> **Data records**:

..............................

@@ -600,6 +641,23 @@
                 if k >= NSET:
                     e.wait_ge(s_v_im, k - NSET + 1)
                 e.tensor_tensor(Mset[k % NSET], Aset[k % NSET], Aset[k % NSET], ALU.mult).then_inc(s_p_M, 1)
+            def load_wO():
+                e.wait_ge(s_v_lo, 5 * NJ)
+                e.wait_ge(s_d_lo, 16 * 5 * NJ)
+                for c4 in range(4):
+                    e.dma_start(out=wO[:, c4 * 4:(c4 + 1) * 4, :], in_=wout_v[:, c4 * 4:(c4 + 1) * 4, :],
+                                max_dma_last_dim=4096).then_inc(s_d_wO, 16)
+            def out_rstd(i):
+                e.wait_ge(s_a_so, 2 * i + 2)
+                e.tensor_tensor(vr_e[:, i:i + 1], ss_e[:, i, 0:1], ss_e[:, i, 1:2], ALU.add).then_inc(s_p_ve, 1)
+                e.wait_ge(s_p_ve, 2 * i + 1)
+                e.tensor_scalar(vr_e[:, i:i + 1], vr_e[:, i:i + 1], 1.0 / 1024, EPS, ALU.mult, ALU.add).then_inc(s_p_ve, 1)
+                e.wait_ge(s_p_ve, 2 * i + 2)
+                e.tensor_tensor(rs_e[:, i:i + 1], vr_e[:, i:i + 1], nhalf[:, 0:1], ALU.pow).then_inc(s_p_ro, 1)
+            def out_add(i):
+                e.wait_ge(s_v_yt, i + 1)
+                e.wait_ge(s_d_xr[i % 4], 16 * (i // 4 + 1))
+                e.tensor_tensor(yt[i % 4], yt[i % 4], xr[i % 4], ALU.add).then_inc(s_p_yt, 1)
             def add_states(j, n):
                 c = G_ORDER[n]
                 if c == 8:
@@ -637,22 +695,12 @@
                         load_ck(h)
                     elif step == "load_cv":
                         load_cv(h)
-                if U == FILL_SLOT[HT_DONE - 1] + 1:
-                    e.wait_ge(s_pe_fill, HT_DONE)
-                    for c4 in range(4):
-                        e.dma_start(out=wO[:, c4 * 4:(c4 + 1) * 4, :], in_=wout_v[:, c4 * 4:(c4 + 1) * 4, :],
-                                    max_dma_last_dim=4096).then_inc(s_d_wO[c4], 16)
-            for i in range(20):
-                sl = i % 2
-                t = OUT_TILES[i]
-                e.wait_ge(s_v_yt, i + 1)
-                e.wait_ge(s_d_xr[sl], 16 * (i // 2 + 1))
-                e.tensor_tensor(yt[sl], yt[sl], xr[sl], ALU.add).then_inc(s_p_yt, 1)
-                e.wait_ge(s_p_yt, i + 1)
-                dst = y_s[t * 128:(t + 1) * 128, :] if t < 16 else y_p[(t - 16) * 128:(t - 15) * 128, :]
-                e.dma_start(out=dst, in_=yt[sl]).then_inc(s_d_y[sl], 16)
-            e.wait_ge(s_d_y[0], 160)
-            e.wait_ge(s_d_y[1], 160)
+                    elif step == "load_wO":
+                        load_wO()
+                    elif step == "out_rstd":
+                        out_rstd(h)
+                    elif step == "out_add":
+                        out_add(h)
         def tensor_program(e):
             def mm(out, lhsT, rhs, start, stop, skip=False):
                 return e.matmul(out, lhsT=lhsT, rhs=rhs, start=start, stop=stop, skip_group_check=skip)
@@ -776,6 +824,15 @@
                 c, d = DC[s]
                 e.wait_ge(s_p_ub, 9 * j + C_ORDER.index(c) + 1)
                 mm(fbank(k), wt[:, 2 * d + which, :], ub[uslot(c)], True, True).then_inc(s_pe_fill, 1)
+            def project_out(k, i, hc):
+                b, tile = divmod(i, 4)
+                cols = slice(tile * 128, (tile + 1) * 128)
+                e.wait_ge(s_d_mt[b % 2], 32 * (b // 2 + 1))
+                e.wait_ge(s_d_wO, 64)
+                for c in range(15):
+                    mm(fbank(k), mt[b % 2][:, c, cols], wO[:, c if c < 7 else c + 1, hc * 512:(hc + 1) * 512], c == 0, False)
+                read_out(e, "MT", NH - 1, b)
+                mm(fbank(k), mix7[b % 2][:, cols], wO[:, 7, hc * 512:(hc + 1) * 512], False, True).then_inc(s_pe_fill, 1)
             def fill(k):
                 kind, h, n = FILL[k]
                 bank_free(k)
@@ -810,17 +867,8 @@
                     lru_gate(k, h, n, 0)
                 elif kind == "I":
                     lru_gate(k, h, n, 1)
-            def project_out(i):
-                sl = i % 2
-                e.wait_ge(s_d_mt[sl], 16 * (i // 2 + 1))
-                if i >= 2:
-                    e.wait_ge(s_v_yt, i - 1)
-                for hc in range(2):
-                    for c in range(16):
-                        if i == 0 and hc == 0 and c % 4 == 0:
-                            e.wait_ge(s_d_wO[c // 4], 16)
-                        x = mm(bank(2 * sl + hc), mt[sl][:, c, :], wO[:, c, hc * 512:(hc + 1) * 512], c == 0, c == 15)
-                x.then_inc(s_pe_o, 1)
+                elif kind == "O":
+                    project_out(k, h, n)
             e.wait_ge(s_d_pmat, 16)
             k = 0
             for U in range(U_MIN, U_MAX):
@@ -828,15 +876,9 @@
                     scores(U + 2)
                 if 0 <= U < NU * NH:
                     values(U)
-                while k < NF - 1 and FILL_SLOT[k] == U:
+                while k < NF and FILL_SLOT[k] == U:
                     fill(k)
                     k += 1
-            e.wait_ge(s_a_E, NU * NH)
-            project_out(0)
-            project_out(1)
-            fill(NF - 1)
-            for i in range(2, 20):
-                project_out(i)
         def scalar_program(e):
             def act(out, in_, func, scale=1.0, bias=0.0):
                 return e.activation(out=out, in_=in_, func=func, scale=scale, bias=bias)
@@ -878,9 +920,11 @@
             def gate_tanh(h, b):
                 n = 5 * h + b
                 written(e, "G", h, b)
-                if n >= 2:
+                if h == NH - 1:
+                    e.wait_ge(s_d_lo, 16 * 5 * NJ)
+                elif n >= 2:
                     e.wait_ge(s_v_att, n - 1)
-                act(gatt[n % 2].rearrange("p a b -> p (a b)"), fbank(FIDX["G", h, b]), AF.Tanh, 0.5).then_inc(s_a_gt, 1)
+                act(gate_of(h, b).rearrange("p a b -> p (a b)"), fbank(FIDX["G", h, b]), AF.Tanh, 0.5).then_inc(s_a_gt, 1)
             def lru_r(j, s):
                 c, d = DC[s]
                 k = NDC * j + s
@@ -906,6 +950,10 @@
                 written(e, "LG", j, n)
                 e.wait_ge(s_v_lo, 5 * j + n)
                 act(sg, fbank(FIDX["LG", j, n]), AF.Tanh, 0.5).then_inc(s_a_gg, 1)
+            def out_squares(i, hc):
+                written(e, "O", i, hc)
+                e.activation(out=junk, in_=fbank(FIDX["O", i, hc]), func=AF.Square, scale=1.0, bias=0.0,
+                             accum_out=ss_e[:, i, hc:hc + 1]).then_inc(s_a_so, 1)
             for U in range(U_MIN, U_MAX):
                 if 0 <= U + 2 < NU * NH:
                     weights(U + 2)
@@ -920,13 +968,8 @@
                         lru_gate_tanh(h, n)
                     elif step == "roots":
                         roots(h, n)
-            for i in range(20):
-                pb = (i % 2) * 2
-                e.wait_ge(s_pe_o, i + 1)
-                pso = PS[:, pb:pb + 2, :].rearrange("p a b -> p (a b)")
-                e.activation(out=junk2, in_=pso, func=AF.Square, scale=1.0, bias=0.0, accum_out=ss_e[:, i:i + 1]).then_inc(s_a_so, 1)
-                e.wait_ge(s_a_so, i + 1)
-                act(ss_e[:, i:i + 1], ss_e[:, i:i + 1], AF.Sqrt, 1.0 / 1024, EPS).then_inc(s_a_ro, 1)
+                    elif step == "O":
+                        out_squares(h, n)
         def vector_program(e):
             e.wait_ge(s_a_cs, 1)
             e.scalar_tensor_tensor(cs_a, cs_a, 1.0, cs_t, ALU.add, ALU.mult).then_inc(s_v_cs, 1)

..............................

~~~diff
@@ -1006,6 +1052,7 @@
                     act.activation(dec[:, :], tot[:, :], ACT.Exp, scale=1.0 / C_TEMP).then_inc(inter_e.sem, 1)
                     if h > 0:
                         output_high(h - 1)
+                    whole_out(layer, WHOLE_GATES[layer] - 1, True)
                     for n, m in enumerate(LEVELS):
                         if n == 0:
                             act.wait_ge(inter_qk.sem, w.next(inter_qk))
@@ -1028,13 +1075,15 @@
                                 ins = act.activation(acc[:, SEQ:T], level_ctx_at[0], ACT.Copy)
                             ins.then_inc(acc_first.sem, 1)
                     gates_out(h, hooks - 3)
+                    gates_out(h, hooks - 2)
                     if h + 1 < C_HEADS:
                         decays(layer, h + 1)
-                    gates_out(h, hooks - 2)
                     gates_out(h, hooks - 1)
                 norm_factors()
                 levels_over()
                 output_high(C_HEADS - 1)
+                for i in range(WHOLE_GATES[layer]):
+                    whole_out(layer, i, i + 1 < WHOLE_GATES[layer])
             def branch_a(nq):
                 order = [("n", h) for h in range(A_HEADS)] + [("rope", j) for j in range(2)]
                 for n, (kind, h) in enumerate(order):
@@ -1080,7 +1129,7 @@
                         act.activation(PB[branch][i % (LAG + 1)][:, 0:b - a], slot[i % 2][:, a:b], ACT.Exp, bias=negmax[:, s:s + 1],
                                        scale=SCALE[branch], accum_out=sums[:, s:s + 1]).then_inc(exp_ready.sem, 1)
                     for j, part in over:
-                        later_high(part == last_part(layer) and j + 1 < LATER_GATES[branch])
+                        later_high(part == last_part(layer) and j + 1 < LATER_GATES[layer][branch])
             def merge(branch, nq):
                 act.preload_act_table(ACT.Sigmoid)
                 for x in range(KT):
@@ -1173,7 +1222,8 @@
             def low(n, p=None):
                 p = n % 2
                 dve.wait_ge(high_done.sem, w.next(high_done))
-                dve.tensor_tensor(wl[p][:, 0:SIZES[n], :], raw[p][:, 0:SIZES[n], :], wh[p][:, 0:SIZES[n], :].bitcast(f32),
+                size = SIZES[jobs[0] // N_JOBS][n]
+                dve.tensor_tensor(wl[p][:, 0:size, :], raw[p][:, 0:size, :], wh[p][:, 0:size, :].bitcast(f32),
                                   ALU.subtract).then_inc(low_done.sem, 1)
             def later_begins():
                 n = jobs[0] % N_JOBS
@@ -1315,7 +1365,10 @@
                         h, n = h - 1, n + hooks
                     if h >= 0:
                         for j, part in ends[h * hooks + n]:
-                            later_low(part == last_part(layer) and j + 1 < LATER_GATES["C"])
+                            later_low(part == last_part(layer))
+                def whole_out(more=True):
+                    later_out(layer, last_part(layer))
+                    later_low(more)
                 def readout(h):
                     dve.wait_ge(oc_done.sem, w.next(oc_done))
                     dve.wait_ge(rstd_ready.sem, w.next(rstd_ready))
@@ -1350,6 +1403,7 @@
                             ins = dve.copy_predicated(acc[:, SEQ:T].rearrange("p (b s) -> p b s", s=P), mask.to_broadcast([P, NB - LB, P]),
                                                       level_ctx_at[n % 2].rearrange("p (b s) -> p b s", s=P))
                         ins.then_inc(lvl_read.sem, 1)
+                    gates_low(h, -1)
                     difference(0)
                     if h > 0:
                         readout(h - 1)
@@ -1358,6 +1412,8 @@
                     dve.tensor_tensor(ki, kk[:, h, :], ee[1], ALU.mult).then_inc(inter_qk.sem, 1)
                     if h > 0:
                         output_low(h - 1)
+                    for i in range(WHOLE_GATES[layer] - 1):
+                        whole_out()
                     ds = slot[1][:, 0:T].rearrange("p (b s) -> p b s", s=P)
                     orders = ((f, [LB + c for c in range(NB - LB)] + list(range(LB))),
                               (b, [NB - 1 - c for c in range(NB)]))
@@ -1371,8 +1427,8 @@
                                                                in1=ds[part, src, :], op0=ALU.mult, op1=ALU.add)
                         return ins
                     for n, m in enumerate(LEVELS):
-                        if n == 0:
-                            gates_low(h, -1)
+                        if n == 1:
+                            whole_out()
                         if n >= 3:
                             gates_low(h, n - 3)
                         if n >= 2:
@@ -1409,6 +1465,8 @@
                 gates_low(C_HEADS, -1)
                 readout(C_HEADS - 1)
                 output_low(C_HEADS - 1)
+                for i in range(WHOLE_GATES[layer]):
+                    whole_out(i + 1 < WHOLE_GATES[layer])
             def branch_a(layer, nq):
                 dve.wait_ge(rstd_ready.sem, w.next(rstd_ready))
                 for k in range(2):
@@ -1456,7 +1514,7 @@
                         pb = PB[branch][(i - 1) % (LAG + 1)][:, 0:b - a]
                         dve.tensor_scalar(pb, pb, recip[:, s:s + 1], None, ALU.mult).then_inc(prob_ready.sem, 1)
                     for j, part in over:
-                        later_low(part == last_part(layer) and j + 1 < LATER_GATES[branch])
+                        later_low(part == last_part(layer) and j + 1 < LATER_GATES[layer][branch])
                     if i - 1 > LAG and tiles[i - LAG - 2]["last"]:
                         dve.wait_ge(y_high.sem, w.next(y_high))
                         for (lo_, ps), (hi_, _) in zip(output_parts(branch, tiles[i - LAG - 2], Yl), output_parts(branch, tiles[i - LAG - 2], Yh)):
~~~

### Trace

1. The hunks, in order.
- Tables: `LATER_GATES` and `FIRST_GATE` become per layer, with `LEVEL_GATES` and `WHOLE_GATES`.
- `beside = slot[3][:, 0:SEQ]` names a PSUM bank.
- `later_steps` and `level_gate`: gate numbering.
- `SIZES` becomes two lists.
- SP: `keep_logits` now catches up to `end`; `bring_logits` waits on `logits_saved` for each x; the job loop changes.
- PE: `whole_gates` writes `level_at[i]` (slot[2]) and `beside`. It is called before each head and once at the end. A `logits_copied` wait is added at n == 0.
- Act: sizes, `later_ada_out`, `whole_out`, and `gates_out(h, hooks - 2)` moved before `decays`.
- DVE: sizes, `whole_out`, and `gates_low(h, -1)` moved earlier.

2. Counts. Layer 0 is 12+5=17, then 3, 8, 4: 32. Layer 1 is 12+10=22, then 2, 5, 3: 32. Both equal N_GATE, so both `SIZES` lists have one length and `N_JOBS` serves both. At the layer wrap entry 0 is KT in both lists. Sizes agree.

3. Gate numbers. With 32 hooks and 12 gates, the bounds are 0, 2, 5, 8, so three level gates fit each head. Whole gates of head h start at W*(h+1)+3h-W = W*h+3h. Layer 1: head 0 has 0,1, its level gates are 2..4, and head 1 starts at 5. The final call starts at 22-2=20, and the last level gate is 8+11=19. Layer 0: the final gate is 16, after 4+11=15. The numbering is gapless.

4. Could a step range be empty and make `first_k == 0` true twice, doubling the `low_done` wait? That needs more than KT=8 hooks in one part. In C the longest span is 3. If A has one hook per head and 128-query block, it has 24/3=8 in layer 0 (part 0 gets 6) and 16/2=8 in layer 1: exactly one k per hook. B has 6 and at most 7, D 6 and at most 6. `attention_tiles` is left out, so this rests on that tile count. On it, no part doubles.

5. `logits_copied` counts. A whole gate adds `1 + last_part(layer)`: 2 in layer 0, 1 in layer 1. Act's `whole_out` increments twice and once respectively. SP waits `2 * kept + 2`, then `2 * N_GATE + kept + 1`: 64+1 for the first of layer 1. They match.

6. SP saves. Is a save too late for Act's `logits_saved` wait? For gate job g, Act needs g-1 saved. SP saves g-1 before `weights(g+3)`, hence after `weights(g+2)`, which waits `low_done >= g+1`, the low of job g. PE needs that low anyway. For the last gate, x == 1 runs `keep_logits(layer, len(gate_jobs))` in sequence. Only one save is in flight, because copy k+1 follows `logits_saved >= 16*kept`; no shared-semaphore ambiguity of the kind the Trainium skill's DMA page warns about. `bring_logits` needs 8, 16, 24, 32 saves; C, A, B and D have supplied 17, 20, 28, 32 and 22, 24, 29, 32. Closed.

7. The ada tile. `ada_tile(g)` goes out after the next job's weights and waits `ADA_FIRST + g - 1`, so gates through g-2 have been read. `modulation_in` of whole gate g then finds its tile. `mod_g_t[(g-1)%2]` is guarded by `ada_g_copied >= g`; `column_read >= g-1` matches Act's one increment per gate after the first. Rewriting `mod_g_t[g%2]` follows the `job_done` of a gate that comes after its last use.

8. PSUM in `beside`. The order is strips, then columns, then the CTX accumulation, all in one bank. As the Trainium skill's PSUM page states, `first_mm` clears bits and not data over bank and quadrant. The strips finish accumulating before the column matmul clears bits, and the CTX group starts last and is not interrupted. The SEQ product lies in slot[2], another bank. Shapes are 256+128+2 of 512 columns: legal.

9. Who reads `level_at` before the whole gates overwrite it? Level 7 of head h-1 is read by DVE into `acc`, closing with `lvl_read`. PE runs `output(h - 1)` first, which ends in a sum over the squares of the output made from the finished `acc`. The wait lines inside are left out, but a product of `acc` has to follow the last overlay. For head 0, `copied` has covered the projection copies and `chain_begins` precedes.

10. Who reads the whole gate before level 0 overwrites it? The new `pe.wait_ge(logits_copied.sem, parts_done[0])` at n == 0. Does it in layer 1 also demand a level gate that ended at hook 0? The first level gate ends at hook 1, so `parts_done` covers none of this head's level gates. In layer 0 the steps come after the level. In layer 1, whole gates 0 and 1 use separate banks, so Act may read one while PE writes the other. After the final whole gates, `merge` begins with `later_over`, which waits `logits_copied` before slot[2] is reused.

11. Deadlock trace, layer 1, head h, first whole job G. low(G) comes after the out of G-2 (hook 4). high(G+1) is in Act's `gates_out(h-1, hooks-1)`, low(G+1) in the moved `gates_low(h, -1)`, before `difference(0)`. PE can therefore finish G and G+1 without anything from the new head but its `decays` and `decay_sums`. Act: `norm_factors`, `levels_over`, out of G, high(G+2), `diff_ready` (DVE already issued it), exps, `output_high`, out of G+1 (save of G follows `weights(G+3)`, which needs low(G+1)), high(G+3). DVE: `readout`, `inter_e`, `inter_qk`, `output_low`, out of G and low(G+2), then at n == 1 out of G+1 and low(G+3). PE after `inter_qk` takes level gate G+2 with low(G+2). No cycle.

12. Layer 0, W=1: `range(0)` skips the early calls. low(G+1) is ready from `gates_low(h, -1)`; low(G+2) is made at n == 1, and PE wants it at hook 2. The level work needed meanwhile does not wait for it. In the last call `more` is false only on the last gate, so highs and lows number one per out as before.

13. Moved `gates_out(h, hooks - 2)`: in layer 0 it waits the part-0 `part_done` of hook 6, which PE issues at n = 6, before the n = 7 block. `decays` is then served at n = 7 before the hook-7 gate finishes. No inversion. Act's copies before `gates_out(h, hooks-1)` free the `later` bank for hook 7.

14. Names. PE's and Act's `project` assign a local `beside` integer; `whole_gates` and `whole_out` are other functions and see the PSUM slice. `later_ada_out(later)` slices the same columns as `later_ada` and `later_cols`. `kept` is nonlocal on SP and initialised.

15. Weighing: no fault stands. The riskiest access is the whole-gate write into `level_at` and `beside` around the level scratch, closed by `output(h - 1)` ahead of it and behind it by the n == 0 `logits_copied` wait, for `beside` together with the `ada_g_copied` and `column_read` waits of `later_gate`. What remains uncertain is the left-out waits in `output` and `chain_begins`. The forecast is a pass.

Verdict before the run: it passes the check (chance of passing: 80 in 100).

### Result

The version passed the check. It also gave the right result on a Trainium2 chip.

..............................

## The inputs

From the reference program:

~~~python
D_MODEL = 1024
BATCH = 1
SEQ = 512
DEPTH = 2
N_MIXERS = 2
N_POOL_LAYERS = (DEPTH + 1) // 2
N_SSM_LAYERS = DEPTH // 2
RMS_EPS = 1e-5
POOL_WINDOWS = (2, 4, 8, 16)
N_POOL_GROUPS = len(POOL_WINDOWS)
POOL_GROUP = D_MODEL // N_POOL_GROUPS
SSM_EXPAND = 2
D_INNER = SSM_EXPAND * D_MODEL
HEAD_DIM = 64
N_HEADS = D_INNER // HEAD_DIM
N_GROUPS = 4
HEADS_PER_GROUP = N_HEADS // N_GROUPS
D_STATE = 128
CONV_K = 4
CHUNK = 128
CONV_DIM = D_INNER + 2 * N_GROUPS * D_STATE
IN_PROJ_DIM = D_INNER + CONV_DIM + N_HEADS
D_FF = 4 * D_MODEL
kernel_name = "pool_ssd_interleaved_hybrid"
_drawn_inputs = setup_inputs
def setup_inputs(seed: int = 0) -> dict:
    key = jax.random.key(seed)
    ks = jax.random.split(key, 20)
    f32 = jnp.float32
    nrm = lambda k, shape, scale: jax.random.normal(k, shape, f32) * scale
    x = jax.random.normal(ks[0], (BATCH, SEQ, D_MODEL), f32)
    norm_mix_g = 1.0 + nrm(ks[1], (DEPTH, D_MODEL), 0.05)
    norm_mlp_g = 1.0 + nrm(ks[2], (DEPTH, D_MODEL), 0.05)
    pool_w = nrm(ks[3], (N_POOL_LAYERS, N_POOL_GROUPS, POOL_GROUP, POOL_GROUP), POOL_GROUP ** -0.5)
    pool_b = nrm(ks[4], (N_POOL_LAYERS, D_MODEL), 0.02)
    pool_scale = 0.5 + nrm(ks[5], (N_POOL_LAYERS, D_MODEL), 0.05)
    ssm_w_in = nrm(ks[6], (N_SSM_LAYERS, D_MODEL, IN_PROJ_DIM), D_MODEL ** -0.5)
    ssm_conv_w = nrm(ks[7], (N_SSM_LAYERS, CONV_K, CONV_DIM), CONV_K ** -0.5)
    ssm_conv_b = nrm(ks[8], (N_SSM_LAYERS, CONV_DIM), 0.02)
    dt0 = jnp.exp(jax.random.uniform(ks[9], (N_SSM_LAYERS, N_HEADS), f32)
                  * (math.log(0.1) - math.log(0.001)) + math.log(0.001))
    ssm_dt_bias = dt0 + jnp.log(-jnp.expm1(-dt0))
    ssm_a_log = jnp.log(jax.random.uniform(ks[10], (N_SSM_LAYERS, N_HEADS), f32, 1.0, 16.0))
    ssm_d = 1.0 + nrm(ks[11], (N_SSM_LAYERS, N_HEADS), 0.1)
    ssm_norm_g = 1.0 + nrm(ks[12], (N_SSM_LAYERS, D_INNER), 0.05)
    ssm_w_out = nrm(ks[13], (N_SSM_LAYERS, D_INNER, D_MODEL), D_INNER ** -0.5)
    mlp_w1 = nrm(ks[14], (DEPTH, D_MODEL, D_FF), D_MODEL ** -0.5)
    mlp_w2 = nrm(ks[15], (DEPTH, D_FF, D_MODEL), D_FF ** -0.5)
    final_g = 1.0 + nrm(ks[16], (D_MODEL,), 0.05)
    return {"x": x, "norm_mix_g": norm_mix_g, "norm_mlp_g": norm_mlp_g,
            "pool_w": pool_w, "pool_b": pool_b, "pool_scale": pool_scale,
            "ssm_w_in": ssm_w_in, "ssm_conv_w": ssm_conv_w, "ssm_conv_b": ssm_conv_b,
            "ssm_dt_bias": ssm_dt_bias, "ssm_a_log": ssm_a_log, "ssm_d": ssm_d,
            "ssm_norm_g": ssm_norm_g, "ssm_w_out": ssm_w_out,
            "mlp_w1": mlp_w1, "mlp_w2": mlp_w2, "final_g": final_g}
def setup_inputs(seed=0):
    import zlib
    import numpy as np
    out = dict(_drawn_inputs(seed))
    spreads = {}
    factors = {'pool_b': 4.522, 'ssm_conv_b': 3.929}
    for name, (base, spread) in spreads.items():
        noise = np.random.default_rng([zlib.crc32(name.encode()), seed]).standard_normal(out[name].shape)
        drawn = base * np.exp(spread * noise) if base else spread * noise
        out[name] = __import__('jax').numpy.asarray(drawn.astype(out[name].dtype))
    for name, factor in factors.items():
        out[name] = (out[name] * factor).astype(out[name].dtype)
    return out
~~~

..............................

> **TASK BRIEF**:
Find every line of the records holding "once". Answer with the count alone.

> **EXERCISE SOLUTION**:
2